▸ Records from a data source:

= = =

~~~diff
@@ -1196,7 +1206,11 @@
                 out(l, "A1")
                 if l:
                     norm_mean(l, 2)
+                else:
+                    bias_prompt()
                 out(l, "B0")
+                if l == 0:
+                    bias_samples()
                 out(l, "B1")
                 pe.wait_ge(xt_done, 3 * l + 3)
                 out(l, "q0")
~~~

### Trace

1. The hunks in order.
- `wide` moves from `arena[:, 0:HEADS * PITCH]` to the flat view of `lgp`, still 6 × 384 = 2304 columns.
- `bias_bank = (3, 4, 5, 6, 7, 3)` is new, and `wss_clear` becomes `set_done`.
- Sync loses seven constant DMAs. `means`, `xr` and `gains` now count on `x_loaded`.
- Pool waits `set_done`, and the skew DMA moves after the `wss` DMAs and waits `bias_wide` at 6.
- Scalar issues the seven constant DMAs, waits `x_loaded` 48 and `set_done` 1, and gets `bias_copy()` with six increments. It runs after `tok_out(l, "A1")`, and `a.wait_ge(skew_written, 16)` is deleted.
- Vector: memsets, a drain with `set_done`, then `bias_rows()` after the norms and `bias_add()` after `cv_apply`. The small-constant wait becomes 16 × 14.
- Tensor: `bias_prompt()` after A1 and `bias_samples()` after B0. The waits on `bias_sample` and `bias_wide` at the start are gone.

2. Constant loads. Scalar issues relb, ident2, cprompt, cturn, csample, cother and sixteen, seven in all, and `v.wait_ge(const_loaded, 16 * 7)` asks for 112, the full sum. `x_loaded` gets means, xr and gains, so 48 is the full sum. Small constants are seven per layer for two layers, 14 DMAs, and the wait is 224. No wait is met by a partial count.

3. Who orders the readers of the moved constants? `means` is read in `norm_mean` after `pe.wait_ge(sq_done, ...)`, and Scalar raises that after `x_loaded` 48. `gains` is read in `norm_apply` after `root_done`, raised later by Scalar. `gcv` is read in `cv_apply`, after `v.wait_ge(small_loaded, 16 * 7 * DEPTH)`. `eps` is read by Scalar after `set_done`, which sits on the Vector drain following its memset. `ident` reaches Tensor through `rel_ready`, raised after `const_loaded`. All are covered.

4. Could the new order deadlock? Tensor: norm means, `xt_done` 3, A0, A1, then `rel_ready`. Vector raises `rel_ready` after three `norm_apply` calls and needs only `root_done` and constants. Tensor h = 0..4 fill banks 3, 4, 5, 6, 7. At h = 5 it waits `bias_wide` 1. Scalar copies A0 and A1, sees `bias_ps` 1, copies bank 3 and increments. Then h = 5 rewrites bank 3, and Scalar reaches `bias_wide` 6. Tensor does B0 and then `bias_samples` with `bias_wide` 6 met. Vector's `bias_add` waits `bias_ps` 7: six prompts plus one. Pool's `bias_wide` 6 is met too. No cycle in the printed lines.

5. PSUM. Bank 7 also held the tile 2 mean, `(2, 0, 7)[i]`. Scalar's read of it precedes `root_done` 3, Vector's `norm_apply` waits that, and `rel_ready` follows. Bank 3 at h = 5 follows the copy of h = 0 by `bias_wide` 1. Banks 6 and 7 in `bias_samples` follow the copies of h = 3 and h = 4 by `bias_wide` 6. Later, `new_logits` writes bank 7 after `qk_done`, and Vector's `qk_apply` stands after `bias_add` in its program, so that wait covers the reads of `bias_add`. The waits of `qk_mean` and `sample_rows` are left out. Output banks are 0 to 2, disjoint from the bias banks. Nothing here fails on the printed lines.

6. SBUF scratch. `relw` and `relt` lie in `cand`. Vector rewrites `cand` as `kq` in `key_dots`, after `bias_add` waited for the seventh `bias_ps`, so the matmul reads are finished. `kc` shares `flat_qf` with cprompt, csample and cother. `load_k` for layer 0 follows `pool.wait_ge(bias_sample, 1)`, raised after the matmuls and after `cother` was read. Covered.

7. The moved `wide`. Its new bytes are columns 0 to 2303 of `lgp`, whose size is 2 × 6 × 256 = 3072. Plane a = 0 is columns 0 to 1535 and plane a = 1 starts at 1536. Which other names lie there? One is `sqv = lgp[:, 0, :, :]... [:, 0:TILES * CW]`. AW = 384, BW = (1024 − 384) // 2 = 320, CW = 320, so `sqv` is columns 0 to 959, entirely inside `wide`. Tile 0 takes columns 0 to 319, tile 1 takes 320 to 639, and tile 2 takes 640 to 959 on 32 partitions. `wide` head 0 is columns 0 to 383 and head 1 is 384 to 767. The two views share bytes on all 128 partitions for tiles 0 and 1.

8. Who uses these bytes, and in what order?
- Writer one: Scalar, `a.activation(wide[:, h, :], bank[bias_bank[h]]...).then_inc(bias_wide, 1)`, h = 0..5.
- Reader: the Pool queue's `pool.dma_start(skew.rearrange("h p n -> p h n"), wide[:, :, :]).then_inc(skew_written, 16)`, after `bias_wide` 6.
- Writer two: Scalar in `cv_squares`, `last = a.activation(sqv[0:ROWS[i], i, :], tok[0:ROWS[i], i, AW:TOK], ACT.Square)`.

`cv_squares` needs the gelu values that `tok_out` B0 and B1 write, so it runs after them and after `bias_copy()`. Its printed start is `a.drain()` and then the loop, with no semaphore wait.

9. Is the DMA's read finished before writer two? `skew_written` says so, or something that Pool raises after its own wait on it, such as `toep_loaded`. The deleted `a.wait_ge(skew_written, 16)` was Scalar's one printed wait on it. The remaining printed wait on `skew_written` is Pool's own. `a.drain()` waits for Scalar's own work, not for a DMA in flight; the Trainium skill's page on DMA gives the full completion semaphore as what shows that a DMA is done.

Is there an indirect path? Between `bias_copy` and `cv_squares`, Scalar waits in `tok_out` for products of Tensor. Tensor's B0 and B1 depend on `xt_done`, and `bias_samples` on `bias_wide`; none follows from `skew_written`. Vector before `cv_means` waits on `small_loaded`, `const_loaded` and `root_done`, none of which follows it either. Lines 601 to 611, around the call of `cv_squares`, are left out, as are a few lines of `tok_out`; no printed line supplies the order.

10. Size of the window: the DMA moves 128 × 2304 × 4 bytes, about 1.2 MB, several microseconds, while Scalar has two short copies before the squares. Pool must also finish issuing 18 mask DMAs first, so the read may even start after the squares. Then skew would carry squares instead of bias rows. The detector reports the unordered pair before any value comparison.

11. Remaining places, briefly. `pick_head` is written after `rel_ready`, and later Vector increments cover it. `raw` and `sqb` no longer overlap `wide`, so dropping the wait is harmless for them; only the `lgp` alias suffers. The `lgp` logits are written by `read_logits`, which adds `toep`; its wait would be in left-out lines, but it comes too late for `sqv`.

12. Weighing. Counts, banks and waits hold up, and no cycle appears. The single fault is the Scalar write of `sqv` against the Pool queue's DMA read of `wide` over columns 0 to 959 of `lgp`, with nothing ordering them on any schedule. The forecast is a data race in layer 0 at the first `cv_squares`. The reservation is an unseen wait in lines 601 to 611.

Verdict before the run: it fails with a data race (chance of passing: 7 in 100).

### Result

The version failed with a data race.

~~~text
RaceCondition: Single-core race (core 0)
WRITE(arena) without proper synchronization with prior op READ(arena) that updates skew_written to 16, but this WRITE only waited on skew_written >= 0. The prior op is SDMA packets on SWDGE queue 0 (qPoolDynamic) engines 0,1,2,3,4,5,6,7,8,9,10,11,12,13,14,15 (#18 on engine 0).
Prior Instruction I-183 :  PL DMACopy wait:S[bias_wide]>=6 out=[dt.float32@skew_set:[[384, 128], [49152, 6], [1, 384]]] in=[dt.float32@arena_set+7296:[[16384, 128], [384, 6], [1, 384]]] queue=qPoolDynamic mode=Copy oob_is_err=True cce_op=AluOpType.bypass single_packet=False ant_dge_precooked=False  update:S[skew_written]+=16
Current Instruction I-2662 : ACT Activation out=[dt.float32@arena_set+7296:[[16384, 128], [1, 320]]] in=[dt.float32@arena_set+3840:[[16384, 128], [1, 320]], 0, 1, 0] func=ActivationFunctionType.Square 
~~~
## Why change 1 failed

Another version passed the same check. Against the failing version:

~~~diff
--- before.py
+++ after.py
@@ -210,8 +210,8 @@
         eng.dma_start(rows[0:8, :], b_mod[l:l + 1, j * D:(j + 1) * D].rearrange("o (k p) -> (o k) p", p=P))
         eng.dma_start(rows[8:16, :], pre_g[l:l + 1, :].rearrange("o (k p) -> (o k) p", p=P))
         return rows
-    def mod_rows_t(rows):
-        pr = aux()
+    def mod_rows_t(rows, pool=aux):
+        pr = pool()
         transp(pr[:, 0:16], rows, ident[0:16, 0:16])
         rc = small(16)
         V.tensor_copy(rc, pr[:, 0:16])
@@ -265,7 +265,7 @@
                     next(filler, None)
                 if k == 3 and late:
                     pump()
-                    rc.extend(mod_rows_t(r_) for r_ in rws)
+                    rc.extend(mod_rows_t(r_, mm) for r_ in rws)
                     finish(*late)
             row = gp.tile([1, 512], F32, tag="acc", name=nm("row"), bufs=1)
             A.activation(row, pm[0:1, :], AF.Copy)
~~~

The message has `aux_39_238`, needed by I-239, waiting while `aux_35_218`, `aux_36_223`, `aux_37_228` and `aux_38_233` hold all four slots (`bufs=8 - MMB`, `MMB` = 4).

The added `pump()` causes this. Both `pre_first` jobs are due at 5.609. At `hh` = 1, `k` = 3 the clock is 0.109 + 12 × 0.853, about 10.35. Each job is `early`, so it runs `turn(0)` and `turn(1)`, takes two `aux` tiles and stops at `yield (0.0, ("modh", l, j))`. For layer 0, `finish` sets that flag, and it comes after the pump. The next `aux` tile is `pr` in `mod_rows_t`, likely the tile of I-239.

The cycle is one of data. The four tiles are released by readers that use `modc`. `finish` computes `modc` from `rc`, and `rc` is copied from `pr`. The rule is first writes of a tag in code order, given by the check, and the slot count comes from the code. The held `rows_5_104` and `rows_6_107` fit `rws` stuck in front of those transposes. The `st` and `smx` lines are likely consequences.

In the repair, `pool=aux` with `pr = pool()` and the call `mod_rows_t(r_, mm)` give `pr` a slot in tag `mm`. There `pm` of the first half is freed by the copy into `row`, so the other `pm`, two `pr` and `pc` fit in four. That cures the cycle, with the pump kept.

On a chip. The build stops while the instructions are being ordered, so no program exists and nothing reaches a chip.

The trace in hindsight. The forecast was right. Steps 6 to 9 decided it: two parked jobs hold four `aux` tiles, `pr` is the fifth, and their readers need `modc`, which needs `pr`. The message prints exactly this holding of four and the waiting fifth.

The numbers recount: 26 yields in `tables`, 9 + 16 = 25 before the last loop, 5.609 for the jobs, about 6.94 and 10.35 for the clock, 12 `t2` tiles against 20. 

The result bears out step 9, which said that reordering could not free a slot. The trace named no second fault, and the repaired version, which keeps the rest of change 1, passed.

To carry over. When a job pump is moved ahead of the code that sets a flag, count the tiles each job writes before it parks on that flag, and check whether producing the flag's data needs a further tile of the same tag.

= = =

▸ Exercise requirements: Among the lines above, find those holding "becomes" and copy each one.

▸ Answer to this problem:
- `bias_bank = (3, 4, 5, 6, 7, 3)` is new, and `wss_clear` becomes `set_done`.
- Vector: memsets, a drain with `set_done`, then `bias_rows()` after the norms and `bias_add()` after `cv_apply`. The small-constant wait becomes 16 × 14.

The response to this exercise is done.